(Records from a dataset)
++++++++++

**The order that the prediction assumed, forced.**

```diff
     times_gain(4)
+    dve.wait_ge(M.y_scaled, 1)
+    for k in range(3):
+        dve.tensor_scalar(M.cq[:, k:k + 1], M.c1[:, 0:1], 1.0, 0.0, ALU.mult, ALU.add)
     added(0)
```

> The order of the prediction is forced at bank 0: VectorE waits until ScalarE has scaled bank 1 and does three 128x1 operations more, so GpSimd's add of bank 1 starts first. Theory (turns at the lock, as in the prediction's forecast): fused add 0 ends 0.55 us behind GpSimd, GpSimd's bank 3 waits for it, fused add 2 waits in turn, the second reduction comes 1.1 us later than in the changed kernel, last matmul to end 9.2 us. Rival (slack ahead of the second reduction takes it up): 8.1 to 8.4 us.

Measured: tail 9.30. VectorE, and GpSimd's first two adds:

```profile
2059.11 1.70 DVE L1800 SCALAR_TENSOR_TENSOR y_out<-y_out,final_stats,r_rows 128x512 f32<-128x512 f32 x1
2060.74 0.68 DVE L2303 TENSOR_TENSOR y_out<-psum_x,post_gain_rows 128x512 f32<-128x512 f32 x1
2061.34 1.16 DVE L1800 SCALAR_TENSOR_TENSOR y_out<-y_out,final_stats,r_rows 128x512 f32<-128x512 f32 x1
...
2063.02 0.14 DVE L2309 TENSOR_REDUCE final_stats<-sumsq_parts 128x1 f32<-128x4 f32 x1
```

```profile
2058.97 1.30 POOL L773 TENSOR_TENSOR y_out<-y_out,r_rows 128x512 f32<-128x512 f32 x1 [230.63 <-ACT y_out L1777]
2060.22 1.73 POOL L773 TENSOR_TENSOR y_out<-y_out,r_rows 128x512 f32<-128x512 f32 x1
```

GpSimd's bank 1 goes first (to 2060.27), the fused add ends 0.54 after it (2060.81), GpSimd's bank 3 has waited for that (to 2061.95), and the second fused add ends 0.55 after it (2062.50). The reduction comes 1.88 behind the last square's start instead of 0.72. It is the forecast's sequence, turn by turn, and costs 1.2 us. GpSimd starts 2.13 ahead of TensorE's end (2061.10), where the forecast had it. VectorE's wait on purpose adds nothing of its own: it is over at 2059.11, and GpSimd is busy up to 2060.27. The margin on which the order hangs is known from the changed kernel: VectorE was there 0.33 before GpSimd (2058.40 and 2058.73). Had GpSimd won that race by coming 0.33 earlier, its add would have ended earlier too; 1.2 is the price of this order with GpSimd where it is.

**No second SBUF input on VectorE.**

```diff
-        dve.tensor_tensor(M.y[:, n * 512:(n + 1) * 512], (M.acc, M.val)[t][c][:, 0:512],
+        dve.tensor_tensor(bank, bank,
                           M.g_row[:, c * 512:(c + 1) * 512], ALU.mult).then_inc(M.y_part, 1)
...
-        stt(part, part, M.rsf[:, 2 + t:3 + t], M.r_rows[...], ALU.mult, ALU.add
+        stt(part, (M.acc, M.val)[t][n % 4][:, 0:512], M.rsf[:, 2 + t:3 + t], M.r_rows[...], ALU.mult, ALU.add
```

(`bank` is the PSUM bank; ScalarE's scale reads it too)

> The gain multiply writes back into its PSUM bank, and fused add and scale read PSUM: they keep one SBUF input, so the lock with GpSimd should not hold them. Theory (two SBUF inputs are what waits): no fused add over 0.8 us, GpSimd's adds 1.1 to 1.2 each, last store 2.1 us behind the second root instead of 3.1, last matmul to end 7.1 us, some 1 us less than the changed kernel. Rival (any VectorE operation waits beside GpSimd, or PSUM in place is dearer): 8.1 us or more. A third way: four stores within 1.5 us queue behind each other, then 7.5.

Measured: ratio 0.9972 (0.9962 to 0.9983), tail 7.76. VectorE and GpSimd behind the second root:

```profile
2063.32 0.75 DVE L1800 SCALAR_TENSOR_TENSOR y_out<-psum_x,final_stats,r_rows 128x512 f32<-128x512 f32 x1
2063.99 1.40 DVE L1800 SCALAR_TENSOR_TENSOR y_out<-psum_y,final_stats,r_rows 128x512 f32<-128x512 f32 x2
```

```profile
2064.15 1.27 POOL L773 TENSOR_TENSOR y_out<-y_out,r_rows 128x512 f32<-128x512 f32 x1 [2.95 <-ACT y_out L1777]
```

++++++++++

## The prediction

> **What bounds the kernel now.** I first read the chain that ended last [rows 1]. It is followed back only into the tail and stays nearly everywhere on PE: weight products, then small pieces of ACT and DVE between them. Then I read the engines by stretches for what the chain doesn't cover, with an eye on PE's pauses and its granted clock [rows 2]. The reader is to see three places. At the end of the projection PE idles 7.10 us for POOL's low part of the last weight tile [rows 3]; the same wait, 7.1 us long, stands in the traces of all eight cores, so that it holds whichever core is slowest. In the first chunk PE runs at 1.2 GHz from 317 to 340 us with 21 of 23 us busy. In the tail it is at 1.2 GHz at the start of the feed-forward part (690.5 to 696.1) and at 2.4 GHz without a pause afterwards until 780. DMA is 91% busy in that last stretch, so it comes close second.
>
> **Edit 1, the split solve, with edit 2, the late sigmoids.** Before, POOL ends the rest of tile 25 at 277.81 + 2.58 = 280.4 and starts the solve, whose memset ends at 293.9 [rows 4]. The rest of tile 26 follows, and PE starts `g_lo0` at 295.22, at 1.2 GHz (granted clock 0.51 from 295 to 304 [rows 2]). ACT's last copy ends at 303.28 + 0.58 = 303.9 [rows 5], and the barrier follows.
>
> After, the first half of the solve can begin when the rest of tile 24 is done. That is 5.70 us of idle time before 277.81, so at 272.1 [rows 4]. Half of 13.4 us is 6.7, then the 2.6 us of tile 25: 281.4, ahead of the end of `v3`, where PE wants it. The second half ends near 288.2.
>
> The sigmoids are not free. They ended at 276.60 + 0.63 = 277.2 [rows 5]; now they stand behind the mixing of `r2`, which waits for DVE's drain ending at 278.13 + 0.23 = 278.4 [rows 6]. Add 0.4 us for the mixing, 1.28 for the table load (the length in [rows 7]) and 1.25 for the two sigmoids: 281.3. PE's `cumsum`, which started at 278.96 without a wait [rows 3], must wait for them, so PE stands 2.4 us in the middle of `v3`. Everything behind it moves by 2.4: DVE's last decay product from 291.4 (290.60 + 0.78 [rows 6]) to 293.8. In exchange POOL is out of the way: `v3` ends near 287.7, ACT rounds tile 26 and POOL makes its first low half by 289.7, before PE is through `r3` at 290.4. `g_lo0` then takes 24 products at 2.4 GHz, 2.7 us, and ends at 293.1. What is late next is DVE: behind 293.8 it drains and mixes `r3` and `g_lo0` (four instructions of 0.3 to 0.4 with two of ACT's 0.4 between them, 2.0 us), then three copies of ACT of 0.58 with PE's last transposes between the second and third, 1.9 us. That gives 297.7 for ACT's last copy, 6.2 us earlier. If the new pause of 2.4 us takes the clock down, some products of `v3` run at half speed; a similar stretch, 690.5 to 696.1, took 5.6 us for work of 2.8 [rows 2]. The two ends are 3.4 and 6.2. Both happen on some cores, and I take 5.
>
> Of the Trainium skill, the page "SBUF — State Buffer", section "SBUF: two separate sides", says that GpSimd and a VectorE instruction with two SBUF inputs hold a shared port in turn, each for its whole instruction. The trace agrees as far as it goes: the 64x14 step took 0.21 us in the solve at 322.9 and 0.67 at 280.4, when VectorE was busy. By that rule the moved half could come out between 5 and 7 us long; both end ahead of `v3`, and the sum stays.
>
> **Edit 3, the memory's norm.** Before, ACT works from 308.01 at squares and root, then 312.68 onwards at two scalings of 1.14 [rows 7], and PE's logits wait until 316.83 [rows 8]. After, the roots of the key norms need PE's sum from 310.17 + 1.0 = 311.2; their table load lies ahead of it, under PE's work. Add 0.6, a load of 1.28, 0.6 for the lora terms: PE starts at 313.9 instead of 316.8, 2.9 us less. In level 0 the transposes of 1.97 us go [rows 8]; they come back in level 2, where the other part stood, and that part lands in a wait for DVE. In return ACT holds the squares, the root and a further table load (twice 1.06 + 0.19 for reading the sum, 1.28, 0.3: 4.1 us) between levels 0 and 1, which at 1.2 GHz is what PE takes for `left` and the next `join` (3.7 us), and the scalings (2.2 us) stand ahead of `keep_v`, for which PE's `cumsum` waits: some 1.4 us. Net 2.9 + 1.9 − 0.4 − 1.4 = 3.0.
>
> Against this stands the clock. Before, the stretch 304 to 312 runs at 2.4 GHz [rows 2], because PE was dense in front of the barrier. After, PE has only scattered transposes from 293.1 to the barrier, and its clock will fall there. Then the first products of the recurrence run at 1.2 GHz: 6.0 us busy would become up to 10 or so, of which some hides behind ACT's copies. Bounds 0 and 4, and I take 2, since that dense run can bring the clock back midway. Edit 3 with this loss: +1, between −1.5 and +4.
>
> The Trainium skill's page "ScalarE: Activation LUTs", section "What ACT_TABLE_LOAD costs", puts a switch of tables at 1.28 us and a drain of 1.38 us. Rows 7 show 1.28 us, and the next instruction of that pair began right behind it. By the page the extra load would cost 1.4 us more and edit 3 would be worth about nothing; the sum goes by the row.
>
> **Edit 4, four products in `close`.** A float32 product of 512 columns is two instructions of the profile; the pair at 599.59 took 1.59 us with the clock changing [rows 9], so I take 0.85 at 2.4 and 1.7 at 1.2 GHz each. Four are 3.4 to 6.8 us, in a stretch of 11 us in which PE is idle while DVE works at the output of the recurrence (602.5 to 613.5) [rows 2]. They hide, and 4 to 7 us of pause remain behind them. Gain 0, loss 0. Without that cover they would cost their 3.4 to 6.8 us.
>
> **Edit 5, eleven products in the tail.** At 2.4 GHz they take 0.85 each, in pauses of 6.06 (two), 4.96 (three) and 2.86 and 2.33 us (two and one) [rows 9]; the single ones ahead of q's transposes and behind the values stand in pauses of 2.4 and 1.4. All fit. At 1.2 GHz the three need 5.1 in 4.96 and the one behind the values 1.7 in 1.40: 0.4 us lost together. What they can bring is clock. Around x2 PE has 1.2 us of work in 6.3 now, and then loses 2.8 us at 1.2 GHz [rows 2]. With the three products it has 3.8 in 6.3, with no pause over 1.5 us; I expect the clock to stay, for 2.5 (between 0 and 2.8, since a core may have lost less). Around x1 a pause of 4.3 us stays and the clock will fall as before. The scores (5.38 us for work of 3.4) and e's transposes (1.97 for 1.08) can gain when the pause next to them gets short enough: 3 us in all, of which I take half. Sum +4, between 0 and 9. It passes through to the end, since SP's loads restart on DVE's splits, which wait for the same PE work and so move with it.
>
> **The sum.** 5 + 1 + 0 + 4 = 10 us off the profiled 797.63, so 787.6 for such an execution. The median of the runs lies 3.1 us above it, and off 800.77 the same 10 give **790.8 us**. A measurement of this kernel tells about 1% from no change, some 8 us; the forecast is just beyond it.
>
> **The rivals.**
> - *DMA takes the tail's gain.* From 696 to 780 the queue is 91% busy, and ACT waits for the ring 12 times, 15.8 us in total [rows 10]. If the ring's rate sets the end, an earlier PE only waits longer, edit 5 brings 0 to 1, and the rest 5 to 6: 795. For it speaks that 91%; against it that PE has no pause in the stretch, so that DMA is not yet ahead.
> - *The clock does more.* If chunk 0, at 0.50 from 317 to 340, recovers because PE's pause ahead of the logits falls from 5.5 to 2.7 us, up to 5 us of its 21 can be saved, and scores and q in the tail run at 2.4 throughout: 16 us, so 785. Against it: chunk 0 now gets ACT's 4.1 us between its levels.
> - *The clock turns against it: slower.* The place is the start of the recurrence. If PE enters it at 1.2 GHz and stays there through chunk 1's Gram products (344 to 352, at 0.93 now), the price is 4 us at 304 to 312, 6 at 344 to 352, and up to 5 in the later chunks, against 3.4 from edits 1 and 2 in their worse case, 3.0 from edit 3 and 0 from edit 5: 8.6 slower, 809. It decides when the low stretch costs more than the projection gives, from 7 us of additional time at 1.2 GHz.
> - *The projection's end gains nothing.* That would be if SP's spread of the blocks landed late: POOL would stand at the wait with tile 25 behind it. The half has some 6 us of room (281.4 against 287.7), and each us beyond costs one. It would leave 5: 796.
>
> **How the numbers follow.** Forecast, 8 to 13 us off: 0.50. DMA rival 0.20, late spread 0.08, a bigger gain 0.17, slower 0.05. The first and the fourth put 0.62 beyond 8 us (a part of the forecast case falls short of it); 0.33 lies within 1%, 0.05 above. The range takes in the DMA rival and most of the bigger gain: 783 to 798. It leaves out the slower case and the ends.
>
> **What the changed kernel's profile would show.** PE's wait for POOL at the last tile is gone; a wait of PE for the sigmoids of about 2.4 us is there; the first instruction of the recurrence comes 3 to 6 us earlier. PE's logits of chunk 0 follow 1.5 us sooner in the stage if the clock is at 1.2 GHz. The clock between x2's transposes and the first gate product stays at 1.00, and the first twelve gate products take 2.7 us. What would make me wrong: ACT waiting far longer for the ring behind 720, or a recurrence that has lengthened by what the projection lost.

++++++++++

**EXERCISE GOAL:**
Every line in the entries above that mentions the word "gets" must be shown.

**RESULT FOR THIS EXERCISE:**
> **Edit 5, eleven products in the tail.** At 2.4 GHz they take 0.85 each, in pauses of 6.06 (two), 4.96 (three) and 2.86 and 2.33 us (two and one) [rows 9]; the single ones ahead of q's transposes and behind the values stand in pauses of 2.4 and 1.4. All fit. At 1.2 GHz the three need 5.1 in 4.96 and the one behind the values 1.7 in 1.40: 0.4 us lost together. What they can bring is clock. Around x2 PE has 1.2 us of work in 6.3 now, and then loses 2.8 us at 1.2 GHz [rows 2]. With the three products it has 3.8 in 6.3, with no pause over 1.5 us; I expect the clock to stay, for 2.5 (between 0 and 2.8, since a core may have lost less). Around x1 a pause of 4.3 us stays and the clock will fall as before. The scores (5.38 us for work of 3.4) and e's transposes (1.97 for 1.08) can gain when the pause next to them gets short enough: 3 us in all, of which I take half. Sum +4, between 0 and 9. It passes through to the end, since SP's loads restart on DVE's splits, which wait for the same PE work and so move with it.
> - *The clock does more.* If chunk 0, at 0.50 from 317 to 340, recovers because PE's pause ahead of the logits falls from 5.5 to 2.7 us, up to 5 us of its 21 can be saved, and scores and q in the tail run at 2.4 throughout: 16 us, so 785. Against it: chunk 0 now gets ACT's 4.1 us between its levels.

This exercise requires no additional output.